* Items from a data source
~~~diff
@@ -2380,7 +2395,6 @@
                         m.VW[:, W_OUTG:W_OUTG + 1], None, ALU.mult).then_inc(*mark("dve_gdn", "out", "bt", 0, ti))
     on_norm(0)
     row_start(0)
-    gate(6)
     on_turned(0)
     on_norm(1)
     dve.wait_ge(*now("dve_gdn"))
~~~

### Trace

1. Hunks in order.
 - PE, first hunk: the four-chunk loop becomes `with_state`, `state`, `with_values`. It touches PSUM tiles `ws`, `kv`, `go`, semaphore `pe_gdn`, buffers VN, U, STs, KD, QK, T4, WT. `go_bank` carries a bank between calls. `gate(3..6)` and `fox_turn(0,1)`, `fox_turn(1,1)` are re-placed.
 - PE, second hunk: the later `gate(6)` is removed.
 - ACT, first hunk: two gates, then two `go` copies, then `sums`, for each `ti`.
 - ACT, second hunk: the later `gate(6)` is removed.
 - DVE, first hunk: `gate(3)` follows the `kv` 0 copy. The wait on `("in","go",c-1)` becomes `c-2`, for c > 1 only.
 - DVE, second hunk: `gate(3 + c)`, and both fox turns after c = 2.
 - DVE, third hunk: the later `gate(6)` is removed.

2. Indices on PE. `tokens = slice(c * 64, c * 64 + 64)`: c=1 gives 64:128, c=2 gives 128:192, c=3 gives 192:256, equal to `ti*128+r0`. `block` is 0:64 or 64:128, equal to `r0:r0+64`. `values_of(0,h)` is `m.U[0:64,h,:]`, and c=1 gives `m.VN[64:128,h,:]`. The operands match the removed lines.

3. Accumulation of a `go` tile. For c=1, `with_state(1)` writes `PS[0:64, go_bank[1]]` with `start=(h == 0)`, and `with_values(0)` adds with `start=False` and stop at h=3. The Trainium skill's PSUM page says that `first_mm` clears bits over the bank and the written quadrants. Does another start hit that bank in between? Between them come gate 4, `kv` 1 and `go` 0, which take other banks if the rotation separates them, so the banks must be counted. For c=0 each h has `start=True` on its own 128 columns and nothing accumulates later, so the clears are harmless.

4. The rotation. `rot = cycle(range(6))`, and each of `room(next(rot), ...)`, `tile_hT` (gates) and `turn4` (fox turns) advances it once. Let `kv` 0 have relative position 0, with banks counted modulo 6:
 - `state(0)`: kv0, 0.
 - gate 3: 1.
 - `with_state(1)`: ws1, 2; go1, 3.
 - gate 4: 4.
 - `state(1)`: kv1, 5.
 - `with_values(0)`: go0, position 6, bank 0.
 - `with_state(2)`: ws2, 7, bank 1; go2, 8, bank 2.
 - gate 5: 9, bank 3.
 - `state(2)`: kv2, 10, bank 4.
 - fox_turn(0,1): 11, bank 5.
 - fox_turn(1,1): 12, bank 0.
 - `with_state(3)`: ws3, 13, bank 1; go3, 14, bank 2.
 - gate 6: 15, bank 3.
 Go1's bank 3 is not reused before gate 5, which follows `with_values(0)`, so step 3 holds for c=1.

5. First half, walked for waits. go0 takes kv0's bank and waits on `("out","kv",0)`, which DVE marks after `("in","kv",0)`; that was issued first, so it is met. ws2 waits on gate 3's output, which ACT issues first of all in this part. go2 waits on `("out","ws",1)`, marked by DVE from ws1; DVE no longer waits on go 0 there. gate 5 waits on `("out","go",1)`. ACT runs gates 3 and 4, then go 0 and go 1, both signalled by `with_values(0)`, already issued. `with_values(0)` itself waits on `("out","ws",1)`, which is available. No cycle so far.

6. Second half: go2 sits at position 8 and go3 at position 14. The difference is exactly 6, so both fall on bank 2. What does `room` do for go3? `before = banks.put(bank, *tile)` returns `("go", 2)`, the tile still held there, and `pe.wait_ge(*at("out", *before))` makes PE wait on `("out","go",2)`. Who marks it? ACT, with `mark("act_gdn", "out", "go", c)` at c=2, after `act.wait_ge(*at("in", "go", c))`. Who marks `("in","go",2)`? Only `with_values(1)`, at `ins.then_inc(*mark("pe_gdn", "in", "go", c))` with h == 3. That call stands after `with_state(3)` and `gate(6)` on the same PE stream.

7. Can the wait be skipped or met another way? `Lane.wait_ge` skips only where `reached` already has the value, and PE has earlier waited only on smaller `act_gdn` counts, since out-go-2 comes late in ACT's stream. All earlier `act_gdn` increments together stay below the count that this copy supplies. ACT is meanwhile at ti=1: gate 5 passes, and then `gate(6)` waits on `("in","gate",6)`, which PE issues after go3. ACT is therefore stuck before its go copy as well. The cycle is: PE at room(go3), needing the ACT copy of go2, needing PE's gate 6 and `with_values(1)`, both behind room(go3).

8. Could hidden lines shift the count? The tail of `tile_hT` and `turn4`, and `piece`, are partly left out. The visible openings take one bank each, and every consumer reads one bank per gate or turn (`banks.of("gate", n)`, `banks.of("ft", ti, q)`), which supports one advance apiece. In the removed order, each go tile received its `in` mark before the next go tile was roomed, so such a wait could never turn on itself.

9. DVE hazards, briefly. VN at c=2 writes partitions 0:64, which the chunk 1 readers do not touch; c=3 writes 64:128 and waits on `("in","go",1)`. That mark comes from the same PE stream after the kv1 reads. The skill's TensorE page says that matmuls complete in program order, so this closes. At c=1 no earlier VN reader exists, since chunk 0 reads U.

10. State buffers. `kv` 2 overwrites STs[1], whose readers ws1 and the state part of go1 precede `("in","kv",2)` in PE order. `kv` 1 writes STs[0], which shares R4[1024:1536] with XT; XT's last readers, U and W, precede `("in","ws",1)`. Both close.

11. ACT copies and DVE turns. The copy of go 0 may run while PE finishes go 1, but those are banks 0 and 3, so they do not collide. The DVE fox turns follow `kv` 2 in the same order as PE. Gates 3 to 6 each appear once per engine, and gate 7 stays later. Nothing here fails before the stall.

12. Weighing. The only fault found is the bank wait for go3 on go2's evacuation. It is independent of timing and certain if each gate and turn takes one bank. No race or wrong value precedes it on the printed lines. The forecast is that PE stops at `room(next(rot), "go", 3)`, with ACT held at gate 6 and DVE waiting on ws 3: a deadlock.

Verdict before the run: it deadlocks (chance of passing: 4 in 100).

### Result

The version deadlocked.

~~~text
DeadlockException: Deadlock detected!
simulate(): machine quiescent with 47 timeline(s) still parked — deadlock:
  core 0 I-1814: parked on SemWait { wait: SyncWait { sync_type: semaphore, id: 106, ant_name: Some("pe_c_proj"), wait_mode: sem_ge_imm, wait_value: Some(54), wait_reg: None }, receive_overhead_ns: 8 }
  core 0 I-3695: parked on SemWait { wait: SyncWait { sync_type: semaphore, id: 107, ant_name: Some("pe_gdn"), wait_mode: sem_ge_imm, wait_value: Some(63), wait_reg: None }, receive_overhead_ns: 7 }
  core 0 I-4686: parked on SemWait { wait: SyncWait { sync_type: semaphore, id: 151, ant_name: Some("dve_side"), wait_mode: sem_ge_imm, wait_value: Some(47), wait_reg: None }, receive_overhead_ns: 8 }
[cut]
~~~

* Requirement
Nothing in the records should be altered when they are written out again.

* Response to the task
~~~diff
@@ -2380,7 +2395,6 @@
                         m.VW[:, W_OUTG:W_OUTG + 1], None, ALU.mult).then_inc(*mark("dve_gdn", "out", "bt", 0, ti))
     on_norm(0)
     row_start(0)
-    gate(6)
     on_turned(0)
     on_norm(1)
     dve.wait_ge(*now("dve_gdn"))
~~~

### Trace

1. Hunks in order.
 - PE, first hunk: the four-chunk loop becomes `with_state`, `state`, `with_values`. It touches PSUM tiles `ws`, `kv`, `go`, semaphore `pe_gdn`, buffers VN, U, STs, KD, QK, T4, WT. `go_bank` carries a bank between calls. `gate(3..6)` and `fox_turn(0,1)`, `fox_turn(1,1)` are re-placed.
 - PE, second hunk: the later `gate(6)` is removed.
 - ACT, first hunk: two gates, then two `go` copies, then `sums`, for each `ti`.
 - ACT, second hunk: the later `gate(6)` is removed.
 - DVE, first hunk: `gate(3)` follows the `kv` 0 copy. The wait on `("in","go",c-1)` becomes `c-2`, for c > 1 only.
 - DVE, second hunk: `gate(3 + c)`, and both fox turns after c = 2.
 - DVE, third hunk: the later `gate(6)` is removed.

2. Indices on PE. `tokens = slice(c * 64, c * 64 + 64)`: c=1 gives 64:128, c=2 gives 128:192, c=3 gives 192:256, equal to `ti*128+r0`. `block` is 0:64 or 64:128, equal to `r0:r0+64`. `values_of(0,h)` is `m.U[0:64,h,:]`, and c=1 gives `m.VN[64:128,h,:]`. The operands match the removed lines.

3. Accumulation of a `go` tile. For c=1, `with_state(1)` writes `PS[0:64, go_bank[1]]` with `start=(h == 0)`, and `with_values(0)` adds with `start=False` and stop at h=3. The Trainium skill's PSUM page says that `first_mm` clears bits over the bank and the written quadrants. Does another start hit that bank in between? Between them come gate 4, `kv` 1 and `go` 0, which take other banks if the rotation separates them, so the banks must be counted. For c=0 each h has `start=True` on its own 128 columns and nothing accumulates later, so the clears are harmless.

4. The rotation. `rot = cycle(range(6))`, and each of `room(next(rot), ...)`, `tile_hT` (gates) and `turn4` (fox turns) advances it once. Let `kv` 0 have relative position 0, with banks counted modulo 6:
 - `state(0)`: kv0, 0.
 - gate 3: 1.
 - `with_state(1)`: ws1, 2; go1, 3.
 - gate 4: 4.
 - `state(1)`: kv1, 5.
 - `with_values(0)`: go0, position 6, bank 0.
 - `with_state(2)`: ws2, 7, bank 1; go2, 8, bank 2.
 - gate 5: 9, bank 3.
 - `state(2)`: kv2, 10, bank 4.
 - fox_turn(0,1): 11, bank 5.
 - fox_turn(1,1): 12, bank 0.
 - `with_state(3)`: ws3, 13, bank 1; go3, 14, bank 2.
 - gate 6: 15, bank 3.
 Go1's bank 3 is not reused before gate 5, which follows `with_values(0)`, so step 3 holds for c=1.

5. First half, walked for waits. go0 takes kv0's bank and waits on `("out","kv",0)`, which DVE marks after `("in","kv",0)`; that was issued first, so it is met. ws2 waits on gate 3's output, which ACT issues first of all in this part. go2 waits on `("out","ws",1)`, marked by DVE from ws1; DVE no longer waits on go 0 there. gate 5 waits on `("out","go",1)`. ACT runs gates 3 and 4, then go 0 and go 1, both signalled by `with_values(0)`, already issued. `with_values(0)` itself waits on `("out","ws",1)`, which is available. No cycle so far.

6. Second half: go2 sits at position 8 and go3 at position 14. The difference is exactly 6, so both fall on bank 2. What does `room` do for go3? `before = banks.put(bank, *tile)` returns `("go", 2)`, the tile still held there, and `pe.wait_ge(*at("out", *before))` makes PE wait on `("out","go",2)`. Who marks it? ACT, with `mark("act_gdn", "out", "go", c)` at c=2, after `act.wait_ge(*at("in", "go", c))`. Who marks `("in","go",2)`? Only `with_values(1)`, at `ins.then_inc(*mark("pe_gdn", "in", "go", c))` with h == 3. That call stands after `with_state(3)` and `gate(6)` on the same PE stream.

7. Can the wait be skipped or met another way? `Lane.wait_ge` skips only where `reached` already has the value, and PE has earlier waited only on smaller `act_gdn` counts, since out-go-2 comes late in ACT's stream. All earlier `act_gdn` increments together stay below the count that this copy supplies. ACT is meanwhile at ti=1: gate 5 passes, and then `gate(6)` waits on `("in","gate",6)`, which PE issues after go3. ACT is therefore stuck before its go copy as well. The cycle is: PE at room(go3), needing the ACT copy of go2, needing PE's gate 6 and `with_values(1)`, both behind room(go3).

8. Could hidden lines shift the count? The tail of `tile_hT` and `turn4`, and `piece`, are partly left out. The visible openings take one bank each, and every consumer reads one bank per gate or turn (`banks.of("gate", n)`, `banks.of("ft", ti, q)`), which supports one advance apiece. In the removed order, each go tile received its `in` mark before the next go tile was roomed, so such a wait could never turn on itself.

9. DVE hazards, briefly. VN at c=2 writes partitions 0:64, which the chunk 1 readers do not touch; c=3 writes 64:128 and waits on `("in","go",1)`. That mark comes from the same PE stream after the kv1 reads. The skill's TensorE page says that matmuls complete in program order, so this closes. At c=1 no earlier VN reader exists, since chunk 0 reads U.

10. State buffers. `kv` 2 overwrites STs[1], whose readers ws1 and the state part of go1 precede `("in","kv",2)` in PE order. `kv` 1 writes STs[0], which shares R4[1024:1536] with XT; XT's last readers, U and W, precede `("in","ws",1)`. Both close.

11. ACT copies and DVE turns. The copy of go 0 may run while PE finishes go 1, but those are banks 0 and 3, so they do not collide. The DVE fox turns follow `kv` 2 in the same order as PE. Gates 3 to 6 each appear once per engine, and gate 7 stays later. Nothing here fails before the stall.

12. Weighing. The only fault found is the bank wait for go3 on go2's evacuation. It is independent of timing and certain if each gate and turn takes one bank. No race or wrong value precedes it on the printed lines. The forecast is that PE stops at `room(next(rot), "go", 3)`, with ACT held at gate 6 and DVE waiting on ws 3: a deadlock.

Verdict before the run: it deadlocks (chance of passing: 4 in 100).

### Result

The version deadlocked.

~~~text
DeadlockException: Deadlock detected!
simulate(): machine quiescent with 47 timeline(s) still parked — deadlock:
  core 0 I-1814: parked on SemWait { wait: SyncWait { sync_type: semaphore, id: 106, ant_name: Some("pe_c_proj"), wait_mode: sem_ge_imm, wait_value: Some(54), wait_reg: None }, receive_overhead_ns: 8 }
  core 0 I-3695: parked on SemWait { wait: SyncWait { sync_type: semaphore, id: 107, ant_name: Some("pe_gdn"), wait_mode: sem_ge_imm, wait_value: Some(63), wait_reg: None }, receive_overhead_ns: 7 }
  core 0 I-4686: parked on SemWait { wait: SyncWait { sync_type: semaphore, id: 151, ant_name: Some("dve_side"), wait_mode: sem_ge_imm, wait_value: Some(47), wait_reg: None }, receive_overhead_ns: 8 }
[cut]
~~~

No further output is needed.